Try it - The entries below contain a line with "- DVE: pt indexing" and a line with "changes here too.". Quote exactly those two lines and all lines between them.

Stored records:
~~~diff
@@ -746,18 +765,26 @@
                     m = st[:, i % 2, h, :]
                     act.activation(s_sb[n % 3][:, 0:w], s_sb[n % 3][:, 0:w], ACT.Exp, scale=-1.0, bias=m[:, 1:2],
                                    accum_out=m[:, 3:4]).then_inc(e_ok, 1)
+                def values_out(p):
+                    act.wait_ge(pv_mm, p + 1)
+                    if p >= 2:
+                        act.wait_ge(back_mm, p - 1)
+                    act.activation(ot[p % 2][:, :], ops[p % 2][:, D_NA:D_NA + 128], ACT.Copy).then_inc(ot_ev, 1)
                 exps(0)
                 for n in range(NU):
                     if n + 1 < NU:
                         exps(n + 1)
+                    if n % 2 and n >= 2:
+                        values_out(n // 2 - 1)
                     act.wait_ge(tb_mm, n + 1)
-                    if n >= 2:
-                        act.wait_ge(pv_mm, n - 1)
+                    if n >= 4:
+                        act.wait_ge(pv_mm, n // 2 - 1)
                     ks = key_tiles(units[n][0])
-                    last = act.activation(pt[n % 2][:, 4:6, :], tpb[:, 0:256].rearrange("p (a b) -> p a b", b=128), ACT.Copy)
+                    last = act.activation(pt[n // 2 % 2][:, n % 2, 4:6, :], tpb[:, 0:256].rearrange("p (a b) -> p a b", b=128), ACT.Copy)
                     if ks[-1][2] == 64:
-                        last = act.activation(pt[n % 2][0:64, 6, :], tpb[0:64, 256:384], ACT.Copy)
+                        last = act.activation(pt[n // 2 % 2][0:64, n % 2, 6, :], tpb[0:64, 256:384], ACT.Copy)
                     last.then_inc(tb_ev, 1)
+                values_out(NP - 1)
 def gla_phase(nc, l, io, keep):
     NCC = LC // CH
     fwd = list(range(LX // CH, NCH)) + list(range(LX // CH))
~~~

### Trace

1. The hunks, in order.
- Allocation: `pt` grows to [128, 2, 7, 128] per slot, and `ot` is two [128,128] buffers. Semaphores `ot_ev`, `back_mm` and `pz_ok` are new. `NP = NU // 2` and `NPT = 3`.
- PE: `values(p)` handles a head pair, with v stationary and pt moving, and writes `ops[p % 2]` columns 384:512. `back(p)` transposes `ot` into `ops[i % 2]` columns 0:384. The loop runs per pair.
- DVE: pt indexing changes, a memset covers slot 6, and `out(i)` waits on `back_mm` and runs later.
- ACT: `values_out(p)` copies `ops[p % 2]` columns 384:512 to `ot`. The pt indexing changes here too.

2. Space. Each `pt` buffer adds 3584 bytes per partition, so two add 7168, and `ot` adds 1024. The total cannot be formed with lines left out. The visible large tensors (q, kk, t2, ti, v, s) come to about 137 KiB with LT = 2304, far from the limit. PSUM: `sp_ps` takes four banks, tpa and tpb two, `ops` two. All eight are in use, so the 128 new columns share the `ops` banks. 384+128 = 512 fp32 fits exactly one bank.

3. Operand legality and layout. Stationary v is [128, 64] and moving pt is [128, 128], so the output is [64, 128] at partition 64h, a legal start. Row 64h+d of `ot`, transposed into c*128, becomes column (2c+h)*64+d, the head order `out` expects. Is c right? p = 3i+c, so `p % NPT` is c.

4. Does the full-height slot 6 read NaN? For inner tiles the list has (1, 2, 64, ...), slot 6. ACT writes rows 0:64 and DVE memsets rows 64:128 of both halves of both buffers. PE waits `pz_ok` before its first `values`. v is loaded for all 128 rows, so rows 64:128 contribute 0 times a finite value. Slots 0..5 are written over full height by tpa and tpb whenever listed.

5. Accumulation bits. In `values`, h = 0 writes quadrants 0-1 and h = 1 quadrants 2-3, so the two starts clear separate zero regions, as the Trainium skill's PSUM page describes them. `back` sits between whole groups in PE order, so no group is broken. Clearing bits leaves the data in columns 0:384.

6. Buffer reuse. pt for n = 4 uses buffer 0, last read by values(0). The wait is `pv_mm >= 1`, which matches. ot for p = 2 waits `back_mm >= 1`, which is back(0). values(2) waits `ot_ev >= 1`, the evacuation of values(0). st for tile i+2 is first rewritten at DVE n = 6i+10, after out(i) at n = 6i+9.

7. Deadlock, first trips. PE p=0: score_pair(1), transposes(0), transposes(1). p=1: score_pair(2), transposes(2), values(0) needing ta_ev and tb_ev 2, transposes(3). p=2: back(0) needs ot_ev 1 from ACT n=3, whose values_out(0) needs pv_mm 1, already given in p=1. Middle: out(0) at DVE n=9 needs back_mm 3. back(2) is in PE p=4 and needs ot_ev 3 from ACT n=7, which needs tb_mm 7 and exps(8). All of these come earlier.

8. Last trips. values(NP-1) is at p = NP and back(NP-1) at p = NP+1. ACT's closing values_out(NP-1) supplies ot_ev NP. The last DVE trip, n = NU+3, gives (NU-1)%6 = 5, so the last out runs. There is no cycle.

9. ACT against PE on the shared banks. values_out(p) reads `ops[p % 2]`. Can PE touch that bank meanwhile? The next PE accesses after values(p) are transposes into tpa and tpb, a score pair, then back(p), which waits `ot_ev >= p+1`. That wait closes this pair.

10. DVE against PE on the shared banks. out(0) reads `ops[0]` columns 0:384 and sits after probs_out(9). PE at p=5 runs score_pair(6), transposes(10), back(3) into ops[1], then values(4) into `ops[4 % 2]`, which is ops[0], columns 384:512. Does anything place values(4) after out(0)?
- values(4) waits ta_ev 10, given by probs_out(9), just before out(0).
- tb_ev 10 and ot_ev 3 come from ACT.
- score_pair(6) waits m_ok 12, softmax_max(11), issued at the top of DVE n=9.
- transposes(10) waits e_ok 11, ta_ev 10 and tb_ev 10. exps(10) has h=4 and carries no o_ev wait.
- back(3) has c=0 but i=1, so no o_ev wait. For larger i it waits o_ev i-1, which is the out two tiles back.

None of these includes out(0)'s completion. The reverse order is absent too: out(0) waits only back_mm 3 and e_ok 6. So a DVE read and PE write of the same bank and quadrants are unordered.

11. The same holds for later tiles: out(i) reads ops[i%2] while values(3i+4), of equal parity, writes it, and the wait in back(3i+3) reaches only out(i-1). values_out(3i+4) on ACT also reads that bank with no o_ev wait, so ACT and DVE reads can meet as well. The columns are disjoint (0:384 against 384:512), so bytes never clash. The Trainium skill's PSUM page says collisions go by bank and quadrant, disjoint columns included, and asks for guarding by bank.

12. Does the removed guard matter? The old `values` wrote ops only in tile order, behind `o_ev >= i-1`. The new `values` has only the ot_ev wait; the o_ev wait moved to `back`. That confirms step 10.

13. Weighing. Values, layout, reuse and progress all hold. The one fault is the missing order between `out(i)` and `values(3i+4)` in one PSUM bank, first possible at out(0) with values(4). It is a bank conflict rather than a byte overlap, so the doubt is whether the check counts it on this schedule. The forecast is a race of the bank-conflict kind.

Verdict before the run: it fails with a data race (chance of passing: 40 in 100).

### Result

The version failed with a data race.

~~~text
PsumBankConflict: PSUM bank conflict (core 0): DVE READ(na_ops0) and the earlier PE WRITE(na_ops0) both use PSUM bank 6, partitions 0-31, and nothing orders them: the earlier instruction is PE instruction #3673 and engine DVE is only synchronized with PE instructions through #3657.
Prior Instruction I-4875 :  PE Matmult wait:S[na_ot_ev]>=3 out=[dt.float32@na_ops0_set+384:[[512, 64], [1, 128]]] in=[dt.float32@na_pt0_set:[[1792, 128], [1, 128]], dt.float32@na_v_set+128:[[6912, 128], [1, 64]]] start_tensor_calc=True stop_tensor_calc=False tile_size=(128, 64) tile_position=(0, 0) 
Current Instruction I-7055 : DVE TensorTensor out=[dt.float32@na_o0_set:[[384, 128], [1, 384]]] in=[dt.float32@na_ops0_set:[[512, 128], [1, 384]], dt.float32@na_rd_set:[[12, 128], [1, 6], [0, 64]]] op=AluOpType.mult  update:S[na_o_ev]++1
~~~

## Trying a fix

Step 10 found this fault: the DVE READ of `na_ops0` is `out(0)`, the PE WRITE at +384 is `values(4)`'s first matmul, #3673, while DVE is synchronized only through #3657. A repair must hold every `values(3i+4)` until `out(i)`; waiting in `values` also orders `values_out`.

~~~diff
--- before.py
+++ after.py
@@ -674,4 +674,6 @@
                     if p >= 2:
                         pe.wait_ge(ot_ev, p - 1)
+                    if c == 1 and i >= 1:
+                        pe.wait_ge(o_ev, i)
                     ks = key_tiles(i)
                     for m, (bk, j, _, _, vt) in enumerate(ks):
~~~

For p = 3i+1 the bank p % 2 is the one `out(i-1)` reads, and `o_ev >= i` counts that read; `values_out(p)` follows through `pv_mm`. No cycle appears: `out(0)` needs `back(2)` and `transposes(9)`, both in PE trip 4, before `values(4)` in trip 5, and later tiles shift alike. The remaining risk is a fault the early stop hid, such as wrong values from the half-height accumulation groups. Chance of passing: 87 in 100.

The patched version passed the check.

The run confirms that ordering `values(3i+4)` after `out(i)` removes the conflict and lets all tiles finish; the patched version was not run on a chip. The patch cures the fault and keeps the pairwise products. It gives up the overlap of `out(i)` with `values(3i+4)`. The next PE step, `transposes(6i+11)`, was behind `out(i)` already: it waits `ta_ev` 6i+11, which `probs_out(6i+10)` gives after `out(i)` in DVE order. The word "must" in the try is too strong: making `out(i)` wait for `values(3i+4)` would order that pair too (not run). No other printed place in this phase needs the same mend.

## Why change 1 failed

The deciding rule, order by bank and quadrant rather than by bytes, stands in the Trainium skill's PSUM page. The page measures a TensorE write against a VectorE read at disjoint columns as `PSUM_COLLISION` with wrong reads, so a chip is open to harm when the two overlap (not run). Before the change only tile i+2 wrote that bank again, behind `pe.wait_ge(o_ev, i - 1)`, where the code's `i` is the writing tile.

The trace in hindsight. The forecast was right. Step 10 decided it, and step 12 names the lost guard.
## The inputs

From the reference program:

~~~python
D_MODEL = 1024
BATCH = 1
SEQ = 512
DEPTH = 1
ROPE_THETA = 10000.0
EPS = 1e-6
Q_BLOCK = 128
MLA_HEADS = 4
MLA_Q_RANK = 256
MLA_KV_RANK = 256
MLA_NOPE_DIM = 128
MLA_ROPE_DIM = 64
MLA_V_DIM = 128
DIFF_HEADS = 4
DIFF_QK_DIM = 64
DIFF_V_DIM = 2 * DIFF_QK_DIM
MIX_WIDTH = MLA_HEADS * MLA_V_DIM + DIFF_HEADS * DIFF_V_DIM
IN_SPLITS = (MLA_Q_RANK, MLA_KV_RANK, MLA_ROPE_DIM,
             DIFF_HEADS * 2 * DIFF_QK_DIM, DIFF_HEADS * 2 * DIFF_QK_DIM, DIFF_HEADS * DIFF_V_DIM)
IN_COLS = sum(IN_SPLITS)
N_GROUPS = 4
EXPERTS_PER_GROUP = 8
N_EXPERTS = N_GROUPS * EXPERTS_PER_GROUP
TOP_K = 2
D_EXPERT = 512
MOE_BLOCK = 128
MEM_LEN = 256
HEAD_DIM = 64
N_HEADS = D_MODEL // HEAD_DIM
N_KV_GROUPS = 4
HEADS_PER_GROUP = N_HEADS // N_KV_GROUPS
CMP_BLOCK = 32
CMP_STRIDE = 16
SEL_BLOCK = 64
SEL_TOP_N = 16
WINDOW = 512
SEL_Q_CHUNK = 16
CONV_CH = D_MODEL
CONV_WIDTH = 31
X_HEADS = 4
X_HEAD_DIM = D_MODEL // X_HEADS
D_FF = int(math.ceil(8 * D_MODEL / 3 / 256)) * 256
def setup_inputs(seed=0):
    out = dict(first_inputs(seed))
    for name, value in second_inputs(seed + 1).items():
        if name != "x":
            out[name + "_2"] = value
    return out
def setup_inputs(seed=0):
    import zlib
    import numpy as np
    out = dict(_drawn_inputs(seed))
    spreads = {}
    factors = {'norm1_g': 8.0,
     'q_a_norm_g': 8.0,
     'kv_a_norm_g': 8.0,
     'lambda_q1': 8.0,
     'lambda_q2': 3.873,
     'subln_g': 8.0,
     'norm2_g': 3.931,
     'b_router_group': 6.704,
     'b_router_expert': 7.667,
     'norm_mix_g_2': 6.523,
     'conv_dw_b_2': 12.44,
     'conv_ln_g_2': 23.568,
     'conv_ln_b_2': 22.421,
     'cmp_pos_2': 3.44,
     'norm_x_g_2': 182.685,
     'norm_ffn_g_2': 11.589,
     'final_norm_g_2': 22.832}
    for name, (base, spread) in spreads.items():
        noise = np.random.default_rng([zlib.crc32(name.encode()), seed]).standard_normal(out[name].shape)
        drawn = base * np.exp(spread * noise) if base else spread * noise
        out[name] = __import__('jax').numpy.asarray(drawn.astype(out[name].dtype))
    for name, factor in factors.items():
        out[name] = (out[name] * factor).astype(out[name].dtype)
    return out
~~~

Problem solution -
- DVE: pt indexing changes, a memset covers slot 6, and `out(i)` waits on `back_mm` and runs later.
- ACT: `values_out(p)` copies `ops[p % 2]` columns 384:512 to `ot`. The pt indexing changes here too.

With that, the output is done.